**Data listing:**
•••••
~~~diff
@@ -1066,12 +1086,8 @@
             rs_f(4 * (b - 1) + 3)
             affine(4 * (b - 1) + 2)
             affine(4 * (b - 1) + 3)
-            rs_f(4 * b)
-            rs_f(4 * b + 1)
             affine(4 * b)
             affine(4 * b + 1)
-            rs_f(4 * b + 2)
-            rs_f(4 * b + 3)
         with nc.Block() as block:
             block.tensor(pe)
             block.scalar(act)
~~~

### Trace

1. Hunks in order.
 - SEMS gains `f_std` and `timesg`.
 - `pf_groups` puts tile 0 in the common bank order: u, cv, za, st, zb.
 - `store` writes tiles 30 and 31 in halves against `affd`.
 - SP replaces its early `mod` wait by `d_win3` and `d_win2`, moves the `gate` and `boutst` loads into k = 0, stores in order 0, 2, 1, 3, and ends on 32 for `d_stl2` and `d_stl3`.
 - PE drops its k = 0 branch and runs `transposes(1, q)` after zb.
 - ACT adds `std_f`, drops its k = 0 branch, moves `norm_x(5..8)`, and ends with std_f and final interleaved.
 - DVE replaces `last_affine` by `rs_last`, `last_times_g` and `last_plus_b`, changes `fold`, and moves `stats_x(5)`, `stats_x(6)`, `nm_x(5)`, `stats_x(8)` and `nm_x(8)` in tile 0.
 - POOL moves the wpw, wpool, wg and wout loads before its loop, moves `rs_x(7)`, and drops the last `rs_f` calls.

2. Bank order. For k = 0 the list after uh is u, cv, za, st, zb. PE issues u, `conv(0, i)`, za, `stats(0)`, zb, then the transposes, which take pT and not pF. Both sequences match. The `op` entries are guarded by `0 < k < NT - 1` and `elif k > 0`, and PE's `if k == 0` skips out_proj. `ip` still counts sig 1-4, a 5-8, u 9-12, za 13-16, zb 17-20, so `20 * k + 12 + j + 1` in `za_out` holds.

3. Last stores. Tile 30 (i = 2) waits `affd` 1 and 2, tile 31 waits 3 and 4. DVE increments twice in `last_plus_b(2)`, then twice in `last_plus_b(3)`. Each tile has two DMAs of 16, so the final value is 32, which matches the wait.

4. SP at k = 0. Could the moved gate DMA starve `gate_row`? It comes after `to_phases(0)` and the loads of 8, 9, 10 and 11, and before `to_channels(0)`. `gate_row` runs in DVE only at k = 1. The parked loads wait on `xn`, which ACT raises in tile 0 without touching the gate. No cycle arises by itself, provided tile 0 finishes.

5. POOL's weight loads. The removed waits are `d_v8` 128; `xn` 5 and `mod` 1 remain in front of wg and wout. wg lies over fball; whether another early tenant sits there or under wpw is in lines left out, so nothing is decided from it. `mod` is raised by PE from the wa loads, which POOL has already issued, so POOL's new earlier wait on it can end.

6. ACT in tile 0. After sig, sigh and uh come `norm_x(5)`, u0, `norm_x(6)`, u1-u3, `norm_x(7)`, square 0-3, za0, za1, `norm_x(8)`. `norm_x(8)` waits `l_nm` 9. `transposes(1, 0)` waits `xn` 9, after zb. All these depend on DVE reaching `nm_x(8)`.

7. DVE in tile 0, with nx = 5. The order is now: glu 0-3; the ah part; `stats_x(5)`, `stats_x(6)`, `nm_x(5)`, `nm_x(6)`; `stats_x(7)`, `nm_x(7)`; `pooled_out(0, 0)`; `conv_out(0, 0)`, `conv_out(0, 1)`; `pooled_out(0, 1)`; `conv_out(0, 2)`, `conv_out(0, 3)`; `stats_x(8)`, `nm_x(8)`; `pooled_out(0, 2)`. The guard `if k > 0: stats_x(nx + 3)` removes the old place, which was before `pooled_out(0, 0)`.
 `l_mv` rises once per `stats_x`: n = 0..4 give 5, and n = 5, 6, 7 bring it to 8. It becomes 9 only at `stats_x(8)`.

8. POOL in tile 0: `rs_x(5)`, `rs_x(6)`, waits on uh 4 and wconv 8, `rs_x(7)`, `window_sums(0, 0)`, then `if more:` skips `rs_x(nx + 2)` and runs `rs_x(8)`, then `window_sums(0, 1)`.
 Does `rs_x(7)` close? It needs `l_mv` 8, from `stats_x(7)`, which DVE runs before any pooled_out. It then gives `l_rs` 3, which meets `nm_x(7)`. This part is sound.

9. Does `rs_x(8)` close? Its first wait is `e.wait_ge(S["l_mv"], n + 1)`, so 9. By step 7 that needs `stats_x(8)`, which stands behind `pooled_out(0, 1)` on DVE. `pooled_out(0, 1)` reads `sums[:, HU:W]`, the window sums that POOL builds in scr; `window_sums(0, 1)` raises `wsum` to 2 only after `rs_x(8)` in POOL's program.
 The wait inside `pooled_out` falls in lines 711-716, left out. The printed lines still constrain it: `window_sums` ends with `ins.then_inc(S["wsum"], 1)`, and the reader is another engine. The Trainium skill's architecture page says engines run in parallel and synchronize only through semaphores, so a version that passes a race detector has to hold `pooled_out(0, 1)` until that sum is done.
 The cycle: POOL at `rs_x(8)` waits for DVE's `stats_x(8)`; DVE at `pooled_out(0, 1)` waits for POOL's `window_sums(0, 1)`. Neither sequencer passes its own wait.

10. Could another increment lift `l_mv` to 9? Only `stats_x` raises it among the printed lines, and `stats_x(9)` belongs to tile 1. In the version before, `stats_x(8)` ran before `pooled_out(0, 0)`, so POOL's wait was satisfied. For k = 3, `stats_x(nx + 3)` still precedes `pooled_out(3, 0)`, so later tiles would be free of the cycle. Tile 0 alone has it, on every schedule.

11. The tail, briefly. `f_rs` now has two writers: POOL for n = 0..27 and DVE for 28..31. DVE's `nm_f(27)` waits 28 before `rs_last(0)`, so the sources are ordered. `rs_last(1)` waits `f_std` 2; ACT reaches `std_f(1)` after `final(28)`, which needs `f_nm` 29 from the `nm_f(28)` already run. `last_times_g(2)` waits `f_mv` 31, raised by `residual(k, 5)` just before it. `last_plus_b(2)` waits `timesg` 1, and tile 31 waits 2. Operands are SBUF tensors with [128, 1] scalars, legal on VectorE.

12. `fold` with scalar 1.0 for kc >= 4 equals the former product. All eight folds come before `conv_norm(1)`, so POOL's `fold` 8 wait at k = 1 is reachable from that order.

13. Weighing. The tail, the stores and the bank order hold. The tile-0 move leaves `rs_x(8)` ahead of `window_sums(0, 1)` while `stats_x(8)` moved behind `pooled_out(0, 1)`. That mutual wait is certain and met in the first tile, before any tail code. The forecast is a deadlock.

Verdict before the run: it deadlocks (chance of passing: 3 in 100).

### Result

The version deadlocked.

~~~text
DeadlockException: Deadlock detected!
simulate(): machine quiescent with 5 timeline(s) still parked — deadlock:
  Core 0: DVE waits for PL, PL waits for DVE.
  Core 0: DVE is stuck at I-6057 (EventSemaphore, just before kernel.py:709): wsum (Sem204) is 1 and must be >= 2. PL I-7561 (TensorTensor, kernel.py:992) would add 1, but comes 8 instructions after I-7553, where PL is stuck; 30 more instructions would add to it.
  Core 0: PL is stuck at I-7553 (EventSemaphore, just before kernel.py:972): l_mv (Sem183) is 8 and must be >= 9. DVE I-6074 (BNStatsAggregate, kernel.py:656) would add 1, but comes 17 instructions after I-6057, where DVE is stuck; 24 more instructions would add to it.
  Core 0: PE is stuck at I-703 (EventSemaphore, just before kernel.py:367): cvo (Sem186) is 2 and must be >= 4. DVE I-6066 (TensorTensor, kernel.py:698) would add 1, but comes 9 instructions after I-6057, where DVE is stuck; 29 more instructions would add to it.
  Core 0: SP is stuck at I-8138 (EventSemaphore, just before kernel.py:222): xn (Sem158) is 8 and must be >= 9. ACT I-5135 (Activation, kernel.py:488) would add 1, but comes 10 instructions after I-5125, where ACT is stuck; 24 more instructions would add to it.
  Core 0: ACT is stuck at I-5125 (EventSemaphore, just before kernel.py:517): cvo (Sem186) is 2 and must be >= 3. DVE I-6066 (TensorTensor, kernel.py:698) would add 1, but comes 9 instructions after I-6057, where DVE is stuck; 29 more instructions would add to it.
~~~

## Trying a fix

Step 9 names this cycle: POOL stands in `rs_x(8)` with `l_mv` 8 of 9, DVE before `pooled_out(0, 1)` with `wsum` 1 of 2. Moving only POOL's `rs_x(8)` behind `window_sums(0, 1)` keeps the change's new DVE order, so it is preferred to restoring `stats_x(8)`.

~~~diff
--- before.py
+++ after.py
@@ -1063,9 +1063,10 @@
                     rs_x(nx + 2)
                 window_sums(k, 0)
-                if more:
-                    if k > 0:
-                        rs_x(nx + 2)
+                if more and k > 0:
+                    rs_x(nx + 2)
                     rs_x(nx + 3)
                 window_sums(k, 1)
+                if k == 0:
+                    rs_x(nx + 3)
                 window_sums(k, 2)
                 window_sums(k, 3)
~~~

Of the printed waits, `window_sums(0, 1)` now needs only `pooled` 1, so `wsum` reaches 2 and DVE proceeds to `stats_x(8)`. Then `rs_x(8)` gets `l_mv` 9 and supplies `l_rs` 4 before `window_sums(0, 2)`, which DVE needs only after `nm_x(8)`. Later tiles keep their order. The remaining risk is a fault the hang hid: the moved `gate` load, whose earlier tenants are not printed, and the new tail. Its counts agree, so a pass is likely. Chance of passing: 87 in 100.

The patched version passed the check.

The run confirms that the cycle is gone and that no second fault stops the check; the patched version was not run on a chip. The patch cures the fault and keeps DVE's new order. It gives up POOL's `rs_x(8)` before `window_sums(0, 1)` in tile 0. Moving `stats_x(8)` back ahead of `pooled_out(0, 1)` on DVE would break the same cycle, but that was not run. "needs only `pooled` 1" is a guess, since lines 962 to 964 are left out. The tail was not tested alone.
•••••
**What this task involves:** Go through the material above and output exactly the lines from the one containing "5. POOL's weight" through the one containing "part is sound.".

**Result below:**
5. POOL's weight loads. The removed waits are `d_v8` 128; `xn` 5 and `mod` 1 remain in front of wg and wout. wg lies over fball; whether another early tenant sits there or under wpw is in lines left out, so nothing is decided from it. `mod` is raised by PE from the wa loads, which POOL has already issued, so POOL's new earlier wait on it can end.

6. ACT in tile 0. After sig, sigh and uh come `norm_x(5)`, u0, `norm_x(6)`, u1-u3, `norm_x(7)`, square 0-3, za0, za1, `norm_x(8)`. `norm_x(8)` waits `l_nm` 9. `transposes(1, 0)` waits `xn` 9, after zb. All these depend on DVE reaching `nm_x(8)`.

7. DVE in tile 0, with nx = 5. The order is now: glu 0-3; the ah part; `stats_x(5)`, `stats_x(6)`, `nm_x(5)`, `nm_x(6)`; `stats_x(7)`, `nm_x(7)`; `pooled_out(0, 0)`; `conv_out(0, 0)`, `conv_out(0, 1)`; `pooled_out(0, 1)`; `conv_out(0, 2)`, `conv_out(0, 3)`; `stats_x(8)`, `nm_x(8)`; `pooled_out(0, 2)`. The guard `if k > 0: stats_x(nx + 3)` removes the old place, which was before `pooled_out(0, 0)`.
 `l_mv` rises once per `stats_x`: n = 0..4 give 5, and n = 5, 6, 7 bring it to 8. It becomes 9 only at `stats_x(8)`.

8. POOL in tile 0: `rs_x(5)`, `rs_x(6)`, waits on uh 4 and wconv 8, `rs_x(7)`, `window_sums(0, 0)`, then `if more:` skips `rs_x(nx + 2)` and runs `rs_x(8)`, then `window_sums(0, 1)`.
 Does `rs_x(7)` close? It needs `l_mv` 8, from `stats_x(7)`, which DVE runs before any pooled_out. It then gives `l_rs` 3, which meets `nm_x(7)`. This part is sound.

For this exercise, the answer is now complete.